Among the entries below, one line contains "RaceCondition: Single-core race (core 0)" and another contains "Prior Instruction I-5086". Transcribe those two lines and every line between them, exactly.

Dataset entries:
──────────

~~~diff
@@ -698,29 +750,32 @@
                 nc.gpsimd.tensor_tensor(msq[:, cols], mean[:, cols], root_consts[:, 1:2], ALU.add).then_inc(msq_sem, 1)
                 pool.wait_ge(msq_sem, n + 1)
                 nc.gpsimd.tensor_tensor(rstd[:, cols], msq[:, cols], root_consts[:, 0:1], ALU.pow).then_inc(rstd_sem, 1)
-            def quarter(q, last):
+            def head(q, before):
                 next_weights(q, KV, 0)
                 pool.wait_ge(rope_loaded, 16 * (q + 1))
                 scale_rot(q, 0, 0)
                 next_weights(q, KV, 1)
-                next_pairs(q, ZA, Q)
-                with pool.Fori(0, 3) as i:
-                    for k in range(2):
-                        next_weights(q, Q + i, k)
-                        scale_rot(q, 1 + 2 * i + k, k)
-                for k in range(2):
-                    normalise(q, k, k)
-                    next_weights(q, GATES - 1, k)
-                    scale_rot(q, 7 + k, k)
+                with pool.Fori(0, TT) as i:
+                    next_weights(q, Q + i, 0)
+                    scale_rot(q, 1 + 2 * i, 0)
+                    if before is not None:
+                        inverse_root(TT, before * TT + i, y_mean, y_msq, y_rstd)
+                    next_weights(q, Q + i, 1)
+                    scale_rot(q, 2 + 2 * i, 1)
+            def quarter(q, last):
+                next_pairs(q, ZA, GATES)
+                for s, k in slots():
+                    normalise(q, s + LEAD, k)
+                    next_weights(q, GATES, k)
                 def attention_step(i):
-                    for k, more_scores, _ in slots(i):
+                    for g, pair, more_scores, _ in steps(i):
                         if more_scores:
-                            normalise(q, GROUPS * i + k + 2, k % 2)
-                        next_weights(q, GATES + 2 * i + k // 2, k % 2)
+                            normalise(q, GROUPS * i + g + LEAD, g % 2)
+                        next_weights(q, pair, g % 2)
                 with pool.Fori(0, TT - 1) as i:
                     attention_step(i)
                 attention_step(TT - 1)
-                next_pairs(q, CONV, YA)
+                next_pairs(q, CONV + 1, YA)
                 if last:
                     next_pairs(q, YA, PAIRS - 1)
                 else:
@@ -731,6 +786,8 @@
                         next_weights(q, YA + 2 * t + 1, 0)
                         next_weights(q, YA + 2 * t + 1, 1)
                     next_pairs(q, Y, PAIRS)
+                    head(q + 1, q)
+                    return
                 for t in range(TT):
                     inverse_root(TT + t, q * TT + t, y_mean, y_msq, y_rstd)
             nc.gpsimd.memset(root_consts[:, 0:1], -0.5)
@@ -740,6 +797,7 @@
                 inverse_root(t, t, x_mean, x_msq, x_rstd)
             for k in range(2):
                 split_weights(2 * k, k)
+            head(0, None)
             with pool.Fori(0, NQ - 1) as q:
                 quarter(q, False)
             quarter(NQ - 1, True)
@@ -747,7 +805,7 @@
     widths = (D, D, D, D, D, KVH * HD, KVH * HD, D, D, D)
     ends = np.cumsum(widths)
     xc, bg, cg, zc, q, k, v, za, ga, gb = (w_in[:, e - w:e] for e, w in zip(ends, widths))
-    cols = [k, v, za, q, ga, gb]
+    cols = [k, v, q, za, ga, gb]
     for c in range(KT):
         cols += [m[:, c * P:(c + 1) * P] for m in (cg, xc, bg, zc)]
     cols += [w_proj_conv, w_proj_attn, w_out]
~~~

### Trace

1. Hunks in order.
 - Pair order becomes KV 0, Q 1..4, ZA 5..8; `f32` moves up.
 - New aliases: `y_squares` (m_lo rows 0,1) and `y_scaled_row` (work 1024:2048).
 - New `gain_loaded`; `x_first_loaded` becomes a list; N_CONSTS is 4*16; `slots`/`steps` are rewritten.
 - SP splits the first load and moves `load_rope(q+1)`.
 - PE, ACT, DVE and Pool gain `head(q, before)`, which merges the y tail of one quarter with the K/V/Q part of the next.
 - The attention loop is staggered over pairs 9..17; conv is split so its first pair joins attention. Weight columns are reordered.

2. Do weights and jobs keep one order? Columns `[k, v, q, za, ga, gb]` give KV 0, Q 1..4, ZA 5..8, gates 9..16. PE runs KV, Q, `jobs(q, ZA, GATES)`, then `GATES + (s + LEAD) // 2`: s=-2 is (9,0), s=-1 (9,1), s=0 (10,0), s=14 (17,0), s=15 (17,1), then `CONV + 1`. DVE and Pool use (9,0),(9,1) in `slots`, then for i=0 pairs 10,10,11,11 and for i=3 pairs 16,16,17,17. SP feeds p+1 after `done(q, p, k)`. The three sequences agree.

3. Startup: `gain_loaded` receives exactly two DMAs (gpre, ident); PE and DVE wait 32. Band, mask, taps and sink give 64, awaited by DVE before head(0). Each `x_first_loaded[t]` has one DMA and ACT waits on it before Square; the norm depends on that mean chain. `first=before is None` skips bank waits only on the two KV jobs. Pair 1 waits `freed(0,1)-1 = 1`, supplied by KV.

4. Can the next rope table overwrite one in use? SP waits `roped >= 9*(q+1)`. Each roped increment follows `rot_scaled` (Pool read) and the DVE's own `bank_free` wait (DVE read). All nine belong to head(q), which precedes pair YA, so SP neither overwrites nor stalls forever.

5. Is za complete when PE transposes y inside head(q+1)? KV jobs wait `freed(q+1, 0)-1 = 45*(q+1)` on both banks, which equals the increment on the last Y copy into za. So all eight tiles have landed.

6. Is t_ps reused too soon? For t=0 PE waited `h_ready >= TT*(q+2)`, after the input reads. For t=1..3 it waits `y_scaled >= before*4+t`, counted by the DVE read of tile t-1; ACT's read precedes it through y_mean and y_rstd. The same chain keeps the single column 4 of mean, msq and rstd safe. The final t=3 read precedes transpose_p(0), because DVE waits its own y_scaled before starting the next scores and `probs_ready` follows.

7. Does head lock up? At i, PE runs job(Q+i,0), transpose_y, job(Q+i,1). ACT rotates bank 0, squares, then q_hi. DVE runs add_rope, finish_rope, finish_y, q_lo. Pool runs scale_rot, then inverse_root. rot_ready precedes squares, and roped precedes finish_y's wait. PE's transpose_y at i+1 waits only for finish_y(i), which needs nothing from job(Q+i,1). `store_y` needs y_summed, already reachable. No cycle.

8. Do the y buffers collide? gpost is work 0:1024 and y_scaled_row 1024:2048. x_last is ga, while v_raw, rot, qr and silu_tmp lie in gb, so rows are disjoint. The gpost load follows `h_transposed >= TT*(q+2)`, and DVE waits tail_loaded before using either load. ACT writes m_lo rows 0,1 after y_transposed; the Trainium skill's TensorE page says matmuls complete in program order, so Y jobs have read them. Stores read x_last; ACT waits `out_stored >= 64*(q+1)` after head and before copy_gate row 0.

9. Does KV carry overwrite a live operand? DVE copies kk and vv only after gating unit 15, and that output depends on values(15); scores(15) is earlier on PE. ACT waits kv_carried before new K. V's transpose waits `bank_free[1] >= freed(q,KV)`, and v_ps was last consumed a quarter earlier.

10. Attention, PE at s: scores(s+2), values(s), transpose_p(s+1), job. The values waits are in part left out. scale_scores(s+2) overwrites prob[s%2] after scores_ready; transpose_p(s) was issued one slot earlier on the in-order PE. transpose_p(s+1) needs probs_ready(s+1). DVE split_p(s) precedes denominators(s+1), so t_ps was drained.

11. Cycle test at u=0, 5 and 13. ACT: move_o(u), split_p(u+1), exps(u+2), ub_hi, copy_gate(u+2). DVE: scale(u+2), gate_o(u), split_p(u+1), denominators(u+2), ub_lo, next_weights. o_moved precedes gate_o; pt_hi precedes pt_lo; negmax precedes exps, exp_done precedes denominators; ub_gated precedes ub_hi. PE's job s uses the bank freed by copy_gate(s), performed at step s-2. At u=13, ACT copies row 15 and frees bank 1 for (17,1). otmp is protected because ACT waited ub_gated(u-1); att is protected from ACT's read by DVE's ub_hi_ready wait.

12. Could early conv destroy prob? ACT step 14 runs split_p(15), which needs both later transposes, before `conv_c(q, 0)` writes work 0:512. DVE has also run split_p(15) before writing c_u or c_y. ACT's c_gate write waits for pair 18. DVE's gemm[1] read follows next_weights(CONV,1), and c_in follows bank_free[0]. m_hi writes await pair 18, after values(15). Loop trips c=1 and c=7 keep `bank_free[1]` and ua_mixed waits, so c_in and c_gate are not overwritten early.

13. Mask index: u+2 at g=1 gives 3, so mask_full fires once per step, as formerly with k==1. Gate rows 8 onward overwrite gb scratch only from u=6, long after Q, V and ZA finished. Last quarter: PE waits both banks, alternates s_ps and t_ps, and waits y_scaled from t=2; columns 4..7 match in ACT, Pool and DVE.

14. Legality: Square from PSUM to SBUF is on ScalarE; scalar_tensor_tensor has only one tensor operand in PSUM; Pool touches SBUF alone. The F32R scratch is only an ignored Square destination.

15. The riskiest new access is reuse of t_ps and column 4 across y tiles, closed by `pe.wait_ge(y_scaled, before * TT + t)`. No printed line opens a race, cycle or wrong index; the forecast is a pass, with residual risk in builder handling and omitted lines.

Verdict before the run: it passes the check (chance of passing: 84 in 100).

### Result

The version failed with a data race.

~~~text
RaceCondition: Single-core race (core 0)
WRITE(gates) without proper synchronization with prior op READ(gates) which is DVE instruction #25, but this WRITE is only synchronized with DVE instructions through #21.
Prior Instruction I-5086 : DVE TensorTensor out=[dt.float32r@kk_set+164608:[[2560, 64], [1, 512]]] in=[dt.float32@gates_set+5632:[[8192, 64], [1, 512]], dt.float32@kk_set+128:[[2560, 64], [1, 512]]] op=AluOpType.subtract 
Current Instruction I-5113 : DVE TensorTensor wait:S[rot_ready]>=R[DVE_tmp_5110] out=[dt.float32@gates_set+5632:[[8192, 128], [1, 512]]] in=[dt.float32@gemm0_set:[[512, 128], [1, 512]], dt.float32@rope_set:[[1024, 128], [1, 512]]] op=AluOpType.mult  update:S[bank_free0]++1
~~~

──────────

§ **Response area**
RaceCondition: Single-core race (core 0)
WRITE(gates) without proper synchronization with prior op READ(gates) which is DVE instruction #25, but this WRITE is only synchronized with DVE instructions through #21.
Prior Instruction I-5086 : DVE TensorTensor out=[dt.float32r@kk_set+164608:[[2560, 64], [1, 512]]] in=[dt.float32@gates_set+5632:[[8192, 64], [1, 512]], dt.float32@kk_set+128:[[2560, 64], [1, 512]]] op=AluOpType.subtract 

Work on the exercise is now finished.